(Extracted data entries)
....................

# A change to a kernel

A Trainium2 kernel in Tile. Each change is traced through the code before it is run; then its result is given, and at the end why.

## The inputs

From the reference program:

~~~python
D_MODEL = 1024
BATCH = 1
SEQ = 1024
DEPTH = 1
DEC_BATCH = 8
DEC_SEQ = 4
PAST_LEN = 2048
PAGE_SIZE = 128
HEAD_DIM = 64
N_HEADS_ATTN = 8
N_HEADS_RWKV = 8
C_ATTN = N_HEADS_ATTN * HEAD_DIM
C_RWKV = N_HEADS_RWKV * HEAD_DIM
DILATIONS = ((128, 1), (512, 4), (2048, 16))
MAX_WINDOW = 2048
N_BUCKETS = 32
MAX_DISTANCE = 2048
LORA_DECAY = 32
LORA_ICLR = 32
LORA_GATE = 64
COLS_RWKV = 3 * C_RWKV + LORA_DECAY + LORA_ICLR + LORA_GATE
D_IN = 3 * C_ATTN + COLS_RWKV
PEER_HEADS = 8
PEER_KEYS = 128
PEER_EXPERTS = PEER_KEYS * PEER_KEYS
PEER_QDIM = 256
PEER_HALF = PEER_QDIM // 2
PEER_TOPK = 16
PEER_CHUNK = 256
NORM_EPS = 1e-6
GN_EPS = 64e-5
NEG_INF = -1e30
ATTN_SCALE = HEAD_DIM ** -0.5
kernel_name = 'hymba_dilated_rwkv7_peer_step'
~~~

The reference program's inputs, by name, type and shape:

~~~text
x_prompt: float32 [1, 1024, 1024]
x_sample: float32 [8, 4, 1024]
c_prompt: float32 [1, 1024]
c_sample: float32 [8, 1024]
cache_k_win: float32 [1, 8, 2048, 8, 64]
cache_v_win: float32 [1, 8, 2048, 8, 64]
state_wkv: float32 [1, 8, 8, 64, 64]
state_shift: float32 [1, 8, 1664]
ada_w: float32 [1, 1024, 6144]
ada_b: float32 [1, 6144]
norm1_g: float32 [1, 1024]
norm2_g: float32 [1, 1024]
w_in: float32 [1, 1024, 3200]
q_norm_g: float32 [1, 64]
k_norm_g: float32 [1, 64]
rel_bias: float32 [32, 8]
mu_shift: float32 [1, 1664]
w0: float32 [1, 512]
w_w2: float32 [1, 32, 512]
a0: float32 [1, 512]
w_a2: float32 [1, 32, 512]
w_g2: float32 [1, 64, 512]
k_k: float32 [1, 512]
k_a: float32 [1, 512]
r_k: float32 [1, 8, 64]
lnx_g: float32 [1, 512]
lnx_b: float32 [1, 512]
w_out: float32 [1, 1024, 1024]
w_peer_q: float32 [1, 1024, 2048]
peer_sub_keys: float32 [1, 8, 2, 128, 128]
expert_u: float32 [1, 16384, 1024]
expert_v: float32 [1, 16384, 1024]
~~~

....................

Exercise description - The lines above from the one with "DILATIONS = ((128, 1), (512, 4), (2048, 16))" through the one with "q_norm_g: float32 [1, 64]" are to be duplicated exactly, ends included, with nothing added.

Solution -
DILATIONS = ((128, 1), (512, 4), (2048, 16))
MAX_WINDOW = 2048
N_BUCKETS = 32
MAX_DISTANCE = 2048
LORA_DECAY = 32
LORA_ICLR = 32
LORA_GATE = 64
COLS_RWKV = 3 * C_RWKV + LORA_DECAY + LORA_ICLR + LORA_GATE
D_IN = 3 * C_ATTN + COLS_RWKV
PEER_HEADS = 8
PEER_KEYS = 128
PEER_EXPERTS = PEER_KEYS * PEER_KEYS
PEER_QDIM = 256
PEER_HALF = PEER_QDIM // 2
PEER_TOPK = 16
PEER_CHUNK = 256
NORM_EPS = 1e-6
GN_EPS = 64e-5
NEG_INF = -1e30
ATTN_SCALE = HEAD_DIM ** -0.5
kernel_name = 'hymba_dilated_rwkv7_peer_step'
~~~

The reference program's inputs, by name, type and shape:

~~~text
x_prompt: float32 [1, 1024, 1024]
x_sample: float32 [8, 4, 1024]
c_prompt: float32 [1, 1024]
c_sample: float32 [8, 1024]
cache_k_win: float32 [1, 8, 2048, 8, 64]
cache_v_win: float32 [1, 8, 2048, 8, 64]
state_wkv: float32 [1, 8, 8, 64, 64]
state_shift: float32 [1, 8, 1664]
ada_w: float32 [1, 1024, 6144]
ada_b: float32 [1, 6144]
norm1_g: float32 [1, 1024]
norm2_g: float32 [1, 1024]
w_in: float32 [1, 1024, 3200]
q_norm_g: float32 [1, 64]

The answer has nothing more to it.